=== Section Start ===

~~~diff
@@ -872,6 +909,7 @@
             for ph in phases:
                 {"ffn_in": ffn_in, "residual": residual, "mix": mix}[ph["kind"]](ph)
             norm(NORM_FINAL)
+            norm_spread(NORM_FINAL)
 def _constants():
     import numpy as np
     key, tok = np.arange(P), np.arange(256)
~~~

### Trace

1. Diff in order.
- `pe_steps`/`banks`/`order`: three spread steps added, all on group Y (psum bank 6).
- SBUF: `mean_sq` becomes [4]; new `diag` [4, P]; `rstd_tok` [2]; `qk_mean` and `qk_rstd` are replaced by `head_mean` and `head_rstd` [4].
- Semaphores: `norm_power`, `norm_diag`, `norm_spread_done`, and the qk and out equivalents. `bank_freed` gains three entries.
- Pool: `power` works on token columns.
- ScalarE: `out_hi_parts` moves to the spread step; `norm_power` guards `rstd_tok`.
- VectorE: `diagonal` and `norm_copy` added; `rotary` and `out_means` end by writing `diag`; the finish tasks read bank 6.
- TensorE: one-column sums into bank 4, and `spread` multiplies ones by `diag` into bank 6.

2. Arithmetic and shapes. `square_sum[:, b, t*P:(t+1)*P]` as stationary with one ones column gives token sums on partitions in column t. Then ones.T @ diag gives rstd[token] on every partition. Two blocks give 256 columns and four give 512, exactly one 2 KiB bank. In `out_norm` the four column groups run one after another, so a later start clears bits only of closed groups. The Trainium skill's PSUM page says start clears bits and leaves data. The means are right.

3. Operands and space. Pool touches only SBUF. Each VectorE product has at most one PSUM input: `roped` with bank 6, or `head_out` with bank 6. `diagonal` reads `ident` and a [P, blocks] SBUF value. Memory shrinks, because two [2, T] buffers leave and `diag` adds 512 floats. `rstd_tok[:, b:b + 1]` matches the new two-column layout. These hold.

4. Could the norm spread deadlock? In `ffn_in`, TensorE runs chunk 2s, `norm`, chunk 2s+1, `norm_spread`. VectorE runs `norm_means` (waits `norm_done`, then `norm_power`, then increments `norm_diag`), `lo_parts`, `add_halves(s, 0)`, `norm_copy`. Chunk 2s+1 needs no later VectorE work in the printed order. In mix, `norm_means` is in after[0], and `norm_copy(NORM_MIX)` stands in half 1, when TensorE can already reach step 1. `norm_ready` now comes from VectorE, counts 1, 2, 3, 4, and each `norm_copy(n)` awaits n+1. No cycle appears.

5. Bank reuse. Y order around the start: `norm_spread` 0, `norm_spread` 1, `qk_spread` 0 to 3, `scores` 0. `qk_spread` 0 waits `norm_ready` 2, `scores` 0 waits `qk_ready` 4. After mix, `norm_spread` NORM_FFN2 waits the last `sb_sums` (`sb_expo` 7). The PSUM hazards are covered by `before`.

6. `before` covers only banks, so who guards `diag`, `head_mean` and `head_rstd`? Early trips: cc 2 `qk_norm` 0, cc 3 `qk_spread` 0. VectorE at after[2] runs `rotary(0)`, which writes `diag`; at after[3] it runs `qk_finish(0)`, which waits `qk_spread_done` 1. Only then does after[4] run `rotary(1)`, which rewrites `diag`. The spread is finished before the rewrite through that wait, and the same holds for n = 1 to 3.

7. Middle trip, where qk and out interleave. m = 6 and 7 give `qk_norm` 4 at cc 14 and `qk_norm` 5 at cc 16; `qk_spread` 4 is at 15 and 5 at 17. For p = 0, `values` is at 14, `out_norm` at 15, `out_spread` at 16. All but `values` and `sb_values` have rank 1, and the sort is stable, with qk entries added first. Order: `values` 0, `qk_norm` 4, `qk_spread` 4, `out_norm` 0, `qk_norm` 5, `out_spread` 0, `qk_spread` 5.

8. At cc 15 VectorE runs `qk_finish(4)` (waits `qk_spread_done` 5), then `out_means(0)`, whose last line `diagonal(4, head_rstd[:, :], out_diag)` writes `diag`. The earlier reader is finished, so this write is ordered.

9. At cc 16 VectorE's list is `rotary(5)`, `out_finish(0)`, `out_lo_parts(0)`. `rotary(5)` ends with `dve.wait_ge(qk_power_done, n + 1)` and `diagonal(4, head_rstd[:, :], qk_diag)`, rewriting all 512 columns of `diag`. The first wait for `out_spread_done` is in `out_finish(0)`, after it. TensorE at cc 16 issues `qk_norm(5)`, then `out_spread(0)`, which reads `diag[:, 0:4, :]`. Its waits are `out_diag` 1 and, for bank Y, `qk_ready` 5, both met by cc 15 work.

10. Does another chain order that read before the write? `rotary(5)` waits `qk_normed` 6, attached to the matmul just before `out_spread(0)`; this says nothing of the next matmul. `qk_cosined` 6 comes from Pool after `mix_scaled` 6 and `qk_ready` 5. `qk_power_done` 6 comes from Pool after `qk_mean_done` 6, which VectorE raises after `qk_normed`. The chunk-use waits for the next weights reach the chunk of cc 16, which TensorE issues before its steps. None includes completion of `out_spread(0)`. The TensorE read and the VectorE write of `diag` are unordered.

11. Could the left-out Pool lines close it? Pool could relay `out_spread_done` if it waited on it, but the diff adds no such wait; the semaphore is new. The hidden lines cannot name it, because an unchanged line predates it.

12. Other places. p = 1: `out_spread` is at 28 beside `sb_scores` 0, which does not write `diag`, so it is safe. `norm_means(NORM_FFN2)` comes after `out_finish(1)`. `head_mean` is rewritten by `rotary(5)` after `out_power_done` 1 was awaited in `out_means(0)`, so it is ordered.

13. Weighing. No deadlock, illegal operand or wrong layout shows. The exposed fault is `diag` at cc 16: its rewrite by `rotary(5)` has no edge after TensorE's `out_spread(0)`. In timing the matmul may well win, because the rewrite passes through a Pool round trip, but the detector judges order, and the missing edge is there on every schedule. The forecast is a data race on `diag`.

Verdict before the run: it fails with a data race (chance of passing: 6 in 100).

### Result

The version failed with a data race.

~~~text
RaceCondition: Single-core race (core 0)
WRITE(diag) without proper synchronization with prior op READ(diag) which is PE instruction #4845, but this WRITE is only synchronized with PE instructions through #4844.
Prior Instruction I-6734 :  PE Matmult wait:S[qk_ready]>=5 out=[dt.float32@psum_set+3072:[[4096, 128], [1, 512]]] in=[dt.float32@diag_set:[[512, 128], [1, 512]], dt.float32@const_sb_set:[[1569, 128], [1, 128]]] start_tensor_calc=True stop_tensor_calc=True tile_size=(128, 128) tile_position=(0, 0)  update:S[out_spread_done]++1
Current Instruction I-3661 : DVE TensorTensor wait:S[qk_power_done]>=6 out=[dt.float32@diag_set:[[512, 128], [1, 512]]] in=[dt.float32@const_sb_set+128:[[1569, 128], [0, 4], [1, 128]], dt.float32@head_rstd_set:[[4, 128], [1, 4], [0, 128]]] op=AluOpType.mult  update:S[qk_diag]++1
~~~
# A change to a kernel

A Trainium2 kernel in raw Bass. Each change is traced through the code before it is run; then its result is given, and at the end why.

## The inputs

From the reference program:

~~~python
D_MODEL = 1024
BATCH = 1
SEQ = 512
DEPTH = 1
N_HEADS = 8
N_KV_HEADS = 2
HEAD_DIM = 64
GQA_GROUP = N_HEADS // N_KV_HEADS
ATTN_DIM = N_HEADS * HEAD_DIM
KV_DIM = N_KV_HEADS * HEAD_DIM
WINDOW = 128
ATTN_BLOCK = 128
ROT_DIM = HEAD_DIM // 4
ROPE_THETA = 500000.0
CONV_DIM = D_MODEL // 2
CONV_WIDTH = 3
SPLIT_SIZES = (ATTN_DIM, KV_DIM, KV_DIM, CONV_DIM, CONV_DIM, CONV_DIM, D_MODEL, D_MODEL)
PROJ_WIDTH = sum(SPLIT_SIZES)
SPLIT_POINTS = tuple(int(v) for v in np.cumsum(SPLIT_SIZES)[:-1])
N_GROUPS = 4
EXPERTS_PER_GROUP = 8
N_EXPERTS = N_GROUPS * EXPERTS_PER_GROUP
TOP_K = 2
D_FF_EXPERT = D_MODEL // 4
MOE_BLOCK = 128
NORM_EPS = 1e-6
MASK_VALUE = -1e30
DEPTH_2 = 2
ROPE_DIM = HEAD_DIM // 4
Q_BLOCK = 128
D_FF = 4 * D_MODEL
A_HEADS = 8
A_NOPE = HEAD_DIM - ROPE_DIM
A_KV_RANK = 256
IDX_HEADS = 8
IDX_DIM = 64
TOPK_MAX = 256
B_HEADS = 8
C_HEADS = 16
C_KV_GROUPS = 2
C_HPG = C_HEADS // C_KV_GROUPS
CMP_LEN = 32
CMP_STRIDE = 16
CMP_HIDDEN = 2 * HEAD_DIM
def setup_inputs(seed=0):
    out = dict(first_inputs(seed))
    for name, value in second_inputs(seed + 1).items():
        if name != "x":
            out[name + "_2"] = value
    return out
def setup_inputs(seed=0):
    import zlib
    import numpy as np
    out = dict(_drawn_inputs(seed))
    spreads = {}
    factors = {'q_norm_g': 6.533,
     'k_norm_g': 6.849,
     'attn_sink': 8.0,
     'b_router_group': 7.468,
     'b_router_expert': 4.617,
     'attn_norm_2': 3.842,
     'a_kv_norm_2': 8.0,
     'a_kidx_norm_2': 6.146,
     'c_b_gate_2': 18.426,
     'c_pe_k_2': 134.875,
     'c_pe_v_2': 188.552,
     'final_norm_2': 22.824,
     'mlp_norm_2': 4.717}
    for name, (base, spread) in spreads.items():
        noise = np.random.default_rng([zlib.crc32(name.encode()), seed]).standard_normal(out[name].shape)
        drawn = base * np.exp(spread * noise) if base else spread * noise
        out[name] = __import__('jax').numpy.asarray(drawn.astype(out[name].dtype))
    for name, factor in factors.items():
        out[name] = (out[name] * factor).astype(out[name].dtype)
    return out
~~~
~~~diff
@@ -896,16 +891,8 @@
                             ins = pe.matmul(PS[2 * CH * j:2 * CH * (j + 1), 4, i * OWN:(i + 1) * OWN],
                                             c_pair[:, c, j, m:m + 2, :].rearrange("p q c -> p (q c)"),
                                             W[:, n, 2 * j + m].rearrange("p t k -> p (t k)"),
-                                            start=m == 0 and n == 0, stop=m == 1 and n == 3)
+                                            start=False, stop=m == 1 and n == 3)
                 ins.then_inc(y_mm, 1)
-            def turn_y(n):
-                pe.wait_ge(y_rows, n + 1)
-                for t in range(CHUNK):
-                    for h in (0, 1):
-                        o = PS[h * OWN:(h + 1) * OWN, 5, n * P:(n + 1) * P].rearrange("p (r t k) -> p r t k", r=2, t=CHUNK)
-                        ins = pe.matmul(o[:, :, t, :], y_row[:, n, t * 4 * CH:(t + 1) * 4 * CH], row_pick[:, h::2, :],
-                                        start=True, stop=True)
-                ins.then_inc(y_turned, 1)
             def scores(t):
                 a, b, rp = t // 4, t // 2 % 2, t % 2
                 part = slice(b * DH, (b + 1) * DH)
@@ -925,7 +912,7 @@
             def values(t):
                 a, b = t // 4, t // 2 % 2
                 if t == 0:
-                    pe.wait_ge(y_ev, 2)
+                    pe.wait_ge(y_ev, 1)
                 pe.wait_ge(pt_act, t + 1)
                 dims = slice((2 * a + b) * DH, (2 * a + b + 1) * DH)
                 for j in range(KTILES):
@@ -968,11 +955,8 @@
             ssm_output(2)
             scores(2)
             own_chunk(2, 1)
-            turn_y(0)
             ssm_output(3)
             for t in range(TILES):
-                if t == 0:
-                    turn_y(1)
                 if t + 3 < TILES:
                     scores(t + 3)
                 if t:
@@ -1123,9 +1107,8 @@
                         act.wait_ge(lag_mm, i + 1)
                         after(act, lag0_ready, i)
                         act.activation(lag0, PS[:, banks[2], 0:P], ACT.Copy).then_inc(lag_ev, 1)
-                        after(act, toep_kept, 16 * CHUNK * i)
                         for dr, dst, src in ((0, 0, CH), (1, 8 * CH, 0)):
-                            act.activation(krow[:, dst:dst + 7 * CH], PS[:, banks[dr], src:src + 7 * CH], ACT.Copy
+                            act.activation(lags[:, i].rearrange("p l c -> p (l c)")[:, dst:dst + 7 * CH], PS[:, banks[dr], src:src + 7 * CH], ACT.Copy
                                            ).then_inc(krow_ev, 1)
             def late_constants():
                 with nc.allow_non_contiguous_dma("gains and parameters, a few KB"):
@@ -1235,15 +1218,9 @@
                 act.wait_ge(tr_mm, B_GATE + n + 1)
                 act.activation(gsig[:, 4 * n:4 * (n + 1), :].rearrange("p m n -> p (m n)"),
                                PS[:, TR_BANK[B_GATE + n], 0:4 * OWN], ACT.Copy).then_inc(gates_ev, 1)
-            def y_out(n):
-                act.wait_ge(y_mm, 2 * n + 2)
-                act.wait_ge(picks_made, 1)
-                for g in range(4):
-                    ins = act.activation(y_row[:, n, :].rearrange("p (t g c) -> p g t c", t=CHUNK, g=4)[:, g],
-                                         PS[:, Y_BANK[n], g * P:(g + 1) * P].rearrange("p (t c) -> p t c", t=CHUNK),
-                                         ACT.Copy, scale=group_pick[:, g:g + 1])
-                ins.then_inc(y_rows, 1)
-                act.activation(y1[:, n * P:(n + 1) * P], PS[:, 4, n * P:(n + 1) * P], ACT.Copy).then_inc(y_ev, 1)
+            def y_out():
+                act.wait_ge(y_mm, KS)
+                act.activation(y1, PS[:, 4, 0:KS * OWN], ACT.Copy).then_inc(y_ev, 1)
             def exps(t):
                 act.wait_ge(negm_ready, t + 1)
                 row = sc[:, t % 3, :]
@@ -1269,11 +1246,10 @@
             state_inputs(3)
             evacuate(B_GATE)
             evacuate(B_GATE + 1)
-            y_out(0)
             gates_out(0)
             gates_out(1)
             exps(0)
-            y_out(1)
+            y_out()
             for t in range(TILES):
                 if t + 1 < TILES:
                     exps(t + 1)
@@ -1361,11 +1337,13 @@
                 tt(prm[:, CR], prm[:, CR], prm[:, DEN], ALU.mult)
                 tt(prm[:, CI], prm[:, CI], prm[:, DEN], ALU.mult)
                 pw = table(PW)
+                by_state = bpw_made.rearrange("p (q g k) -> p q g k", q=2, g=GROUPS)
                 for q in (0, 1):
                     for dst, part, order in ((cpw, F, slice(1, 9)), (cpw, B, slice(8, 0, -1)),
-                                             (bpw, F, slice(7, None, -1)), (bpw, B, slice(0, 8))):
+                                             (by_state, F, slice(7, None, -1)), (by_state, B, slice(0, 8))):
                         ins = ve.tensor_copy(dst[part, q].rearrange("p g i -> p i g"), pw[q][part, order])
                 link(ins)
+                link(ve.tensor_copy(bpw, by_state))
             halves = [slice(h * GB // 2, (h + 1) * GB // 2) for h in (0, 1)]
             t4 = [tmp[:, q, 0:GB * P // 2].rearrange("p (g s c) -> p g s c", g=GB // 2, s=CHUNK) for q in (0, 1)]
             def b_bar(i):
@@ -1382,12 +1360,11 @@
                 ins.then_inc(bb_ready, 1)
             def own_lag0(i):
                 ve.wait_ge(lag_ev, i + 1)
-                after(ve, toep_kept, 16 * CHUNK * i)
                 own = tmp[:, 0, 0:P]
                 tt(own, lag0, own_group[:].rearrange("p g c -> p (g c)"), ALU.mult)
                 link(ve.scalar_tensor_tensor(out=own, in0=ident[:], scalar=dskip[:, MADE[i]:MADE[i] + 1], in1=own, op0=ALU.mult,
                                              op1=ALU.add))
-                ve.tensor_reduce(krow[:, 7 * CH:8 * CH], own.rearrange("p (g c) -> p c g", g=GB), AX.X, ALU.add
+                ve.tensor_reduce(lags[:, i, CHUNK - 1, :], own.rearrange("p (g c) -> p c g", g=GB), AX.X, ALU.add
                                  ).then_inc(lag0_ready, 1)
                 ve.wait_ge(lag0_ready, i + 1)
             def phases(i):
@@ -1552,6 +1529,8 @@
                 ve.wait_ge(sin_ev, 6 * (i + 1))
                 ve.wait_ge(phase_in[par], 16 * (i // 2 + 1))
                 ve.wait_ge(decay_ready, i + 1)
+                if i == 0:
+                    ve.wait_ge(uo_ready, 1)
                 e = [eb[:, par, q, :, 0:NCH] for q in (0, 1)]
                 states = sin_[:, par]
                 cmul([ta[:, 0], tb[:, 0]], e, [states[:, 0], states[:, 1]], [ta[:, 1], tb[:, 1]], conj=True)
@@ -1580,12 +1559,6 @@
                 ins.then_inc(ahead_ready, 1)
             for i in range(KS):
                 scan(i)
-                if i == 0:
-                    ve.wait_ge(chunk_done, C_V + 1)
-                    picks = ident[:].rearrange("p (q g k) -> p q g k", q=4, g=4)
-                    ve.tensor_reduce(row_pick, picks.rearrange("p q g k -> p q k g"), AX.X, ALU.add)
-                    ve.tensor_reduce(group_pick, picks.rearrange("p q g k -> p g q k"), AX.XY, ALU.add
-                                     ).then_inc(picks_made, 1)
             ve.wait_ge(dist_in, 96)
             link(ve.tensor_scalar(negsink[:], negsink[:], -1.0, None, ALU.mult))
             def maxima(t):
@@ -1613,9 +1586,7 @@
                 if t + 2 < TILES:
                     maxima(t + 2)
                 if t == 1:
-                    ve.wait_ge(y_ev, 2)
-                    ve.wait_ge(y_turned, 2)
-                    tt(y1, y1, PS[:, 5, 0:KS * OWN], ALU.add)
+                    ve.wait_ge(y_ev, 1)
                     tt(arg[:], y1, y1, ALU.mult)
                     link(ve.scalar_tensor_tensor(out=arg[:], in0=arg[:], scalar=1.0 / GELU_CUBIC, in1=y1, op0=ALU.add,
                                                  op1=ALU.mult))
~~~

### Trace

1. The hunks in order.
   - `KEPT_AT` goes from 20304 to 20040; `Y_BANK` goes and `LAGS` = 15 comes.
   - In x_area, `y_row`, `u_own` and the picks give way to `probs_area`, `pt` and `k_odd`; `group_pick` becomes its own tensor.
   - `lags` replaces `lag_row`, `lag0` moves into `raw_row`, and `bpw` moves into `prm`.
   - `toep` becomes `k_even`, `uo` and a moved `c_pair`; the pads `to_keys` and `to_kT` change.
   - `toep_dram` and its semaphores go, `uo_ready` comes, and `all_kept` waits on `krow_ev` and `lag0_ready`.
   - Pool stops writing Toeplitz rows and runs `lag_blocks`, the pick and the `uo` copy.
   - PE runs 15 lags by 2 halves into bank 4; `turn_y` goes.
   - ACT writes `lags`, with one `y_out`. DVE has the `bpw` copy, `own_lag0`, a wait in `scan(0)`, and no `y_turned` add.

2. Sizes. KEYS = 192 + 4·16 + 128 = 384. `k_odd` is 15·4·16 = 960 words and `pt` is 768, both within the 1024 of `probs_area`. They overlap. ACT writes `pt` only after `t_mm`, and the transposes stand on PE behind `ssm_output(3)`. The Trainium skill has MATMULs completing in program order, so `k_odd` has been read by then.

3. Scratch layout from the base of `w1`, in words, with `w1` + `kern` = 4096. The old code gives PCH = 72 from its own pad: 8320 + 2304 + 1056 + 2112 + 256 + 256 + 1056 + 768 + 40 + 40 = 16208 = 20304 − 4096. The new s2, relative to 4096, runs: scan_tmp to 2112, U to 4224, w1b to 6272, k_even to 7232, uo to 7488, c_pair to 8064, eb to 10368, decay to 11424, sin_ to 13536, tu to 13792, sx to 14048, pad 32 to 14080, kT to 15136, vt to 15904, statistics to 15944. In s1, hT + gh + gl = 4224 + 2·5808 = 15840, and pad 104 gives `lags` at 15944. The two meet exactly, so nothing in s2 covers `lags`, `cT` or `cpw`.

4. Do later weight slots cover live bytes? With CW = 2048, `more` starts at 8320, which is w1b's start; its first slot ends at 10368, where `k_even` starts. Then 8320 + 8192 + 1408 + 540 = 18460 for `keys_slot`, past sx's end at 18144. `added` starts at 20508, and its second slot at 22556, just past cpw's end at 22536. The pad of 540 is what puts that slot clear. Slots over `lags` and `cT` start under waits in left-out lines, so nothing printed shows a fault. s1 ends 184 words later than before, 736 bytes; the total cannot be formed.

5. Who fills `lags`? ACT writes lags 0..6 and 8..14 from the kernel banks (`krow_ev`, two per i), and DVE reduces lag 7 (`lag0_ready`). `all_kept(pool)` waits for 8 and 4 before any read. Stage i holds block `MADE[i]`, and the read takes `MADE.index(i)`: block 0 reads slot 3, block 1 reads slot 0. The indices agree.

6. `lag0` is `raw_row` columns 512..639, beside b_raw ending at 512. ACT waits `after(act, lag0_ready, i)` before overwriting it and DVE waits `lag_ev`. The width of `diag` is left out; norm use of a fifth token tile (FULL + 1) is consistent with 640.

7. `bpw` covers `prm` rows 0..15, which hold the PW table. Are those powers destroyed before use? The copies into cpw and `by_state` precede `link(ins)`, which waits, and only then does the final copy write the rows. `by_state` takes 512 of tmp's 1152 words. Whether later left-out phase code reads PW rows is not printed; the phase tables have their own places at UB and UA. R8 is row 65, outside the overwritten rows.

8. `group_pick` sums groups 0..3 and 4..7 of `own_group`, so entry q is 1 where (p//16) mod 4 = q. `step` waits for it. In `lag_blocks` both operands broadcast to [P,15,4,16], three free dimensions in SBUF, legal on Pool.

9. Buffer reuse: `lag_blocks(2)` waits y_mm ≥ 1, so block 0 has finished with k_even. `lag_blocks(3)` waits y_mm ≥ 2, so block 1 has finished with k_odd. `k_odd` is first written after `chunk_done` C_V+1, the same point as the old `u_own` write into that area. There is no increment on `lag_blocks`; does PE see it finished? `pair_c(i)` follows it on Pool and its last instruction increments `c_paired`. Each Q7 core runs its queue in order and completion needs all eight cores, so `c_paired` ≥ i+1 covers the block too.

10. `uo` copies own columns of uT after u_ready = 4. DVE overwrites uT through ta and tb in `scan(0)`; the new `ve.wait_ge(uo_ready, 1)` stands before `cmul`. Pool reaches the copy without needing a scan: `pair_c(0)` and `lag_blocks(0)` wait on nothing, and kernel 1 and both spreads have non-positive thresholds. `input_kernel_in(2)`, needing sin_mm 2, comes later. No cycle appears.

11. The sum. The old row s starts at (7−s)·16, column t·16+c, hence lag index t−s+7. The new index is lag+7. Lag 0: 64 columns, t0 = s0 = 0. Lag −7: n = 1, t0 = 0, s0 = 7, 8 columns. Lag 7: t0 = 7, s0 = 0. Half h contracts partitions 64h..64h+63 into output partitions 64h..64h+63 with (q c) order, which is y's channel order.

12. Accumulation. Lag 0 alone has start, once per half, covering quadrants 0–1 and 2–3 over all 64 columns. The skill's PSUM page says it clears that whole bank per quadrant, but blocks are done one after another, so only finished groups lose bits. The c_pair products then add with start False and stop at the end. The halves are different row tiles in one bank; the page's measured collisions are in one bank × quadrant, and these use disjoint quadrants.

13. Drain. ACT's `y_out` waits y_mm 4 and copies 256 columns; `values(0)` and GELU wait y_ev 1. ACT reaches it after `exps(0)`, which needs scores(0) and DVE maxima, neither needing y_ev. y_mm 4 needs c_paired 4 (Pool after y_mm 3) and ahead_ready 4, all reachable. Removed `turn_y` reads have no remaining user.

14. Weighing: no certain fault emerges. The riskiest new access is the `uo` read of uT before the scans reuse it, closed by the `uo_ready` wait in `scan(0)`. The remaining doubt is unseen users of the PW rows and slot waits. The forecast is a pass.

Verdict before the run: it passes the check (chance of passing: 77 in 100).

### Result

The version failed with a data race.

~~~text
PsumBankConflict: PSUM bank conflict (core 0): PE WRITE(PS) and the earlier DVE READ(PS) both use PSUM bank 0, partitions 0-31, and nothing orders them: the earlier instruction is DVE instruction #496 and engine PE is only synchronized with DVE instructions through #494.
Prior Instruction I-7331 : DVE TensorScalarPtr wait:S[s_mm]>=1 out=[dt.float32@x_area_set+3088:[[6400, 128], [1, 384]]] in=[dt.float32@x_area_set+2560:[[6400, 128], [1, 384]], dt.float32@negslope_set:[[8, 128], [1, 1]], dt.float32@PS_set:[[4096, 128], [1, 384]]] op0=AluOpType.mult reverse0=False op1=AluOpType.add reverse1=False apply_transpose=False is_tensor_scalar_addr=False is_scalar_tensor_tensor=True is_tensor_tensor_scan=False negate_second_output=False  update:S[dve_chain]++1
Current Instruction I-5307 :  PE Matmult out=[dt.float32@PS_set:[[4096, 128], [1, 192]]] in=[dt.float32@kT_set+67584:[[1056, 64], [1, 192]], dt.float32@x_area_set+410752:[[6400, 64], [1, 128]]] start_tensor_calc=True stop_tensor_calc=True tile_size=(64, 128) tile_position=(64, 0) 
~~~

=== Section End ===

### What to produce
Of the lines above, copy each one that contains the word "three".

### Problem solution
- `pe_steps`/`banks`/`order`: three spread steps added, all on group Y (psum bank 6).
- Semaphores: `norm_power`, `norm_diag`, `norm_spread_done`, and the qk and out equivalents. `bank_freed` gains three entries.
8. `group_pick` sums groups 0..3 and 4..7 of `own_group`, so entry q is 1 where (p//16) mod 4 = q. `step` waits for it. In `lag_blocks` both operands broadcast to [P,15,4,16], three free dimensions in SBUF, legal on Pool.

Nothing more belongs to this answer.